▸ **Record extracts**
--------

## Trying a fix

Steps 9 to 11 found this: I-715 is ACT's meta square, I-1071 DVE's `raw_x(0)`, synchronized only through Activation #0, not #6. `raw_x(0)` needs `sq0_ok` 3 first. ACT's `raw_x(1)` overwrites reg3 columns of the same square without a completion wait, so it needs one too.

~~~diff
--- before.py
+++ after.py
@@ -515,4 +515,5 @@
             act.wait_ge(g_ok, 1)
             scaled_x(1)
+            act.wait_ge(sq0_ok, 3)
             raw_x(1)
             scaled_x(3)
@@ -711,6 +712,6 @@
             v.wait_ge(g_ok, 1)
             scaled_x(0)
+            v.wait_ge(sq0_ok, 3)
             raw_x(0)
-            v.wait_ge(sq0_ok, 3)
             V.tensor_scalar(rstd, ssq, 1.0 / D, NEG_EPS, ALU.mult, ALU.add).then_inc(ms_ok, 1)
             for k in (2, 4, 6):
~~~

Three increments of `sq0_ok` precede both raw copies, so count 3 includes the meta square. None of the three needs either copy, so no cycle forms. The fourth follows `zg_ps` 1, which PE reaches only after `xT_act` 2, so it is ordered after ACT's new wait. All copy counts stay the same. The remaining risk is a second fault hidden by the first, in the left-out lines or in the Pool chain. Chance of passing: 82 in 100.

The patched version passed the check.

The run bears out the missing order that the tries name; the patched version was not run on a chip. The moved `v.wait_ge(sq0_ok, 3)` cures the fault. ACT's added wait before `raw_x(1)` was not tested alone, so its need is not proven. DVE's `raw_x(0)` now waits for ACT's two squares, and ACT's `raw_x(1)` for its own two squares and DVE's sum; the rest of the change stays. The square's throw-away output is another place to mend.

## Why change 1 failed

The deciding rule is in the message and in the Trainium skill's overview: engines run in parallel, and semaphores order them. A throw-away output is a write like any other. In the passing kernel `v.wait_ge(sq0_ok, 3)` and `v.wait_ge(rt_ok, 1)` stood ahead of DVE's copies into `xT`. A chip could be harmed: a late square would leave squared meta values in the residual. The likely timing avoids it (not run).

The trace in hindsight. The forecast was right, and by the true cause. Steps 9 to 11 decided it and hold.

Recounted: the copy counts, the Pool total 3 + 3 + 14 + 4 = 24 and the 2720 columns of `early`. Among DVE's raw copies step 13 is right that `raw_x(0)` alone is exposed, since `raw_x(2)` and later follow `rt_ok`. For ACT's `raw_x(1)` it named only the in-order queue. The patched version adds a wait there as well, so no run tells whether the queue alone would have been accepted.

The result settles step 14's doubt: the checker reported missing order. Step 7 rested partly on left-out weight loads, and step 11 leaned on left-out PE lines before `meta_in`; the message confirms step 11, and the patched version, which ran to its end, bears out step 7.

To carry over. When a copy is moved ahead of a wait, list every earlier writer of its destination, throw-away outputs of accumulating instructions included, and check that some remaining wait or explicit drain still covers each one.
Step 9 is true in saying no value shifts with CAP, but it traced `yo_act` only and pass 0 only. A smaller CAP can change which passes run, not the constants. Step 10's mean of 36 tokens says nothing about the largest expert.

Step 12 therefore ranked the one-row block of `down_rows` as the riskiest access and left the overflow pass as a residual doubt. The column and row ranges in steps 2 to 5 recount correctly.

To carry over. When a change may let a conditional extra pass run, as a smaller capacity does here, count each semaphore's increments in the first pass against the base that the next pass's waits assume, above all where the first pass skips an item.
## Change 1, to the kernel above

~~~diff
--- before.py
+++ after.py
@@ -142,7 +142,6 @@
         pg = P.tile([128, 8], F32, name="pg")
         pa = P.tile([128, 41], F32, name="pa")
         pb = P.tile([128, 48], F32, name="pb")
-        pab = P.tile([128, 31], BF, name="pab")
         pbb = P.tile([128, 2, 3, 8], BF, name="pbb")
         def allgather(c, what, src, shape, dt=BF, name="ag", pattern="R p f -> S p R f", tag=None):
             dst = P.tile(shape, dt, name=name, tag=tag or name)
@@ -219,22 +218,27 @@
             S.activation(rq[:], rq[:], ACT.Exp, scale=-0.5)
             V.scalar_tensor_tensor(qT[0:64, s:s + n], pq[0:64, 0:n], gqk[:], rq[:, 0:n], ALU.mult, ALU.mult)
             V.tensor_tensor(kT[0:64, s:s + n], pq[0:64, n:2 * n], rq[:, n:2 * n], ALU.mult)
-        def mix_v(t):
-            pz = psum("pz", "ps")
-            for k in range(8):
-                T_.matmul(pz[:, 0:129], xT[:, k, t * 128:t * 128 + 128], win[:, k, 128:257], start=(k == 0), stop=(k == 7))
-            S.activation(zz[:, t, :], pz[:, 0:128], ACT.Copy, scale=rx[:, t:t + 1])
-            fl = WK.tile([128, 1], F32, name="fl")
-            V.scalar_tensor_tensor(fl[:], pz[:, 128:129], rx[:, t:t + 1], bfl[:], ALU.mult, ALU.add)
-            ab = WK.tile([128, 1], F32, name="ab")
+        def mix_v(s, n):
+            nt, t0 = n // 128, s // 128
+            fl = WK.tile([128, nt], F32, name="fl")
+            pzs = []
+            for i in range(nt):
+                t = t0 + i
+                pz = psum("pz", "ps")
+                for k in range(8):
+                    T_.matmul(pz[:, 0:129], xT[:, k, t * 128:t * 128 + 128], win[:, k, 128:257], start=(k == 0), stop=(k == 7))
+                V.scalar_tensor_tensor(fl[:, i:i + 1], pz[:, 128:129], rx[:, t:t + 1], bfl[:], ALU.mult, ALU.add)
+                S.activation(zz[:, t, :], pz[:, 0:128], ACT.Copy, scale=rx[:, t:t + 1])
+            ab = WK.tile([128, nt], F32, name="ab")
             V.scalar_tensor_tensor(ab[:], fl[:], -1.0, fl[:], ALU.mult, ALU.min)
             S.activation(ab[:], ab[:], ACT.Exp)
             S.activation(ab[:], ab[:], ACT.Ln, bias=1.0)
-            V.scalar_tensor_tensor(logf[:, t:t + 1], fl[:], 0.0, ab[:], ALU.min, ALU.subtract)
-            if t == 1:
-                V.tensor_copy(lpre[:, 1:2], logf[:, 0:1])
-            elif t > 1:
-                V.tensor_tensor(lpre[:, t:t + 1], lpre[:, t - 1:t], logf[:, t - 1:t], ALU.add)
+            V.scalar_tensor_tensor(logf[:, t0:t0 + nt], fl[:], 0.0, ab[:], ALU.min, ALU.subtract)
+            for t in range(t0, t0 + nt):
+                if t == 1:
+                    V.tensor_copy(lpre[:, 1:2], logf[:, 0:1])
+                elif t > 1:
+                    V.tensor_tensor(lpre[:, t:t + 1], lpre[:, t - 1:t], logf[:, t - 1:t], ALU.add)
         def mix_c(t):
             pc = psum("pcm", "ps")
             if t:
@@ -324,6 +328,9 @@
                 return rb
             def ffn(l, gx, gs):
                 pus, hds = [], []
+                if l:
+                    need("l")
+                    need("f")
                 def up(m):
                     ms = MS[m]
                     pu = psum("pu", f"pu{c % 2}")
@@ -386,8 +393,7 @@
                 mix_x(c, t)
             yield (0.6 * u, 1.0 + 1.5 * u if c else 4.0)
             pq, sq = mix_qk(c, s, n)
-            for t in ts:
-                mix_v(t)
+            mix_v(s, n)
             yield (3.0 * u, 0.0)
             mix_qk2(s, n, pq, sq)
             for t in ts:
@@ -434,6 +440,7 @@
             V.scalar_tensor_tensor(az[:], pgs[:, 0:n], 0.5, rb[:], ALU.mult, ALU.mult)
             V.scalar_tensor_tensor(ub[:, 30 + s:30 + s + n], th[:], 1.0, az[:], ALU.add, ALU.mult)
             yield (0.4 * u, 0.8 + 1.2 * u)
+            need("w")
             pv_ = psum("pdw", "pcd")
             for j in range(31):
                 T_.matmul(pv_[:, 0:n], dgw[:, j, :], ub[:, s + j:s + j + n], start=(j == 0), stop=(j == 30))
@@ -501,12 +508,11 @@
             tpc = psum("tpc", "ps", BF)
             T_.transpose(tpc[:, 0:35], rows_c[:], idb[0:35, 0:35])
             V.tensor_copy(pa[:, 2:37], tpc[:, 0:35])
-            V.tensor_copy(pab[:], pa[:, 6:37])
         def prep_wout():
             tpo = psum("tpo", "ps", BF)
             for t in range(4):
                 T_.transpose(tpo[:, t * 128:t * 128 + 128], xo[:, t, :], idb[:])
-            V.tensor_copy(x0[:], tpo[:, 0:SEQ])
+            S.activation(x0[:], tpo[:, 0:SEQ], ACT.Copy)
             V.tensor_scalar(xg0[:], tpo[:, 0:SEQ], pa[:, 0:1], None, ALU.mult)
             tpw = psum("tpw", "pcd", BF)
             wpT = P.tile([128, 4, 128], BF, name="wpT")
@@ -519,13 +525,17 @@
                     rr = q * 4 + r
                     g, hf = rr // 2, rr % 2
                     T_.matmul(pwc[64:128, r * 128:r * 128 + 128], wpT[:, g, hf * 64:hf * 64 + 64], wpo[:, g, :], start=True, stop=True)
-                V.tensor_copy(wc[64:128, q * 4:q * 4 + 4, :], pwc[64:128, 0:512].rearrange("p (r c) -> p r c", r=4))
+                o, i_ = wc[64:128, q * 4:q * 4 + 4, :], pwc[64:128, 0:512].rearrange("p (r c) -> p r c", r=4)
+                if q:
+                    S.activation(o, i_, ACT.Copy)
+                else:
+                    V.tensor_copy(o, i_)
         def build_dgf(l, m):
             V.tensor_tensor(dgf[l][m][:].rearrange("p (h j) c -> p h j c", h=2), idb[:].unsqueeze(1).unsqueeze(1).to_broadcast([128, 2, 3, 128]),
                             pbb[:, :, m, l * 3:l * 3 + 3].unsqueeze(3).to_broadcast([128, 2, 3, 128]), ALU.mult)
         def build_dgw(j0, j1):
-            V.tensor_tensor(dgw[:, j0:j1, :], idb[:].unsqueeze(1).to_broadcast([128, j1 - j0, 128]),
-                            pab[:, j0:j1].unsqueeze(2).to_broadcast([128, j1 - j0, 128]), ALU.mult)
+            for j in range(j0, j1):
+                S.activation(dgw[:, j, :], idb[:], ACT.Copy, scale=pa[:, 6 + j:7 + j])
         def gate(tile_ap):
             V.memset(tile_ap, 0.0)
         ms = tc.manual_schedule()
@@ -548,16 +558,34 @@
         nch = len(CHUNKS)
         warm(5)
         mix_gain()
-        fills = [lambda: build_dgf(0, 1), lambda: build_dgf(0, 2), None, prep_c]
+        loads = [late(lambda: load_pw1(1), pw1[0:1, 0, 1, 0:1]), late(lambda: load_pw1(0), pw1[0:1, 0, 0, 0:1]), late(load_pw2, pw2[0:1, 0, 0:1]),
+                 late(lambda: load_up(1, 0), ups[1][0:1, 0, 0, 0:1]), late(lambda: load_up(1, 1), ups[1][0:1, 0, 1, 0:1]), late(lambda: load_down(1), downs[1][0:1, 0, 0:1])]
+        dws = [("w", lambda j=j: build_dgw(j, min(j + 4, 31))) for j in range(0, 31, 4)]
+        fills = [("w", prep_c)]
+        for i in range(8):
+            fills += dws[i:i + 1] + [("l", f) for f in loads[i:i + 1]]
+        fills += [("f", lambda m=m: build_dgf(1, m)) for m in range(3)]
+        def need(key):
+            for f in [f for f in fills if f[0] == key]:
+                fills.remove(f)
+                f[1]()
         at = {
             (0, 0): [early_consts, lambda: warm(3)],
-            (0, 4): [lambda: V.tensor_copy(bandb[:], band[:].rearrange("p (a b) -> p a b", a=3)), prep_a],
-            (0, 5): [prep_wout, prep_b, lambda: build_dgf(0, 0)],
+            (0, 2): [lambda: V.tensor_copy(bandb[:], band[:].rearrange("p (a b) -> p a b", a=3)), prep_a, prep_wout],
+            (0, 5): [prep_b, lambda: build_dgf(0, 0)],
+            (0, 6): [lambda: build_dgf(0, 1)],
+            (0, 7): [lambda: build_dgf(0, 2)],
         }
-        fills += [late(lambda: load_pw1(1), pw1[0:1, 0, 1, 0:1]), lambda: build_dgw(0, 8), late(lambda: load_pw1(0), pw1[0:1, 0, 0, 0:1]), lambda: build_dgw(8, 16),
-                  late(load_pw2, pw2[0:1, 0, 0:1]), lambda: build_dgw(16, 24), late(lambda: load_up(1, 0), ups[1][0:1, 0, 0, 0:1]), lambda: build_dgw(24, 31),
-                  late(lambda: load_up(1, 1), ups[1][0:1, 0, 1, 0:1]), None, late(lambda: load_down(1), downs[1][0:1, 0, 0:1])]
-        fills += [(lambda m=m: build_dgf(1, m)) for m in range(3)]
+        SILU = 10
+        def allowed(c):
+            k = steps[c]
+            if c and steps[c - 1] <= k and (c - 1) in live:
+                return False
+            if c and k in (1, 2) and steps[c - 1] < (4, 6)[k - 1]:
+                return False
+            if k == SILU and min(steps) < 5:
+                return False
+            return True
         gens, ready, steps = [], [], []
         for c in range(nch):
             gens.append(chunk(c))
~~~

--------

▸ **Exercise**
Would you please transcribe the lines above exactly, starting with the first line of the material and ending with the line that has "## Why change 1 failed"?

▸ **Output below**
## Trying a fix

Steps 9 to 11 found this: I-715 is ACT's meta square, I-1071 DVE's `raw_x(0)`, synchronized only through Activation #0, not #6. `raw_x(0)` needs `sq0_ok` 3 first. ACT's `raw_x(1)` overwrites reg3 columns of the same square without a completion wait, so it needs one too.

~~~diff
--- before.py
+++ after.py
@@ -515,4 +515,5 @@
             act.wait_ge(g_ok, 1)
             scaled_x(1)
+            act.wait_ge(sq0_ok, 3)
             raw_x(1)
             scaled_x(3)
@@ -711,6 +712,6 @@
             v.wait_ge(g_ok, 1)
             scaled_x(0)
+            v.wait_ge(sq0_ok, 3)
             raw_x(0)
-            v.wait_ge(sq0_ok, 3)
             V.tensor_scalar(rstd, ssq, 1.0 / D, NEG_EPS, ALU.mult, ALU.add).then_inc(ms_ok, 1)
             for k in (2, 4, 6):
~~~

Three increments of `sq0_ok` precede both raw copies, so count 3 includes the meta square. None of the three needs either copy, so no cycle forms. The fourth follows `zg_ps` 1, which PE reaches only after `xT_act` 2, so it is ordered after ACT's new wait. All copy counts stay the same. The remaining risk is a second fault hidden by the first, in the left-out lines or in the Pool chain. Chance of passing: 82 in 100.

The patched version passed the check.

The run bears out the missing order that the tries name; the patched version was not run on a chip. The moved `v.wait_ge(sq0_ok, 3)` cures the fault. ACT's added wait before `raw_x(1)` was not tested alone, so its need is not proven. DVE's `raw_x(0)` now waits for ACT's two squares, and ACT's `raw_x(1)` for its own two squares and DVE's sum; the rest of the change stays. The square's throw-away output is another place to mend.

## Why change 1 failed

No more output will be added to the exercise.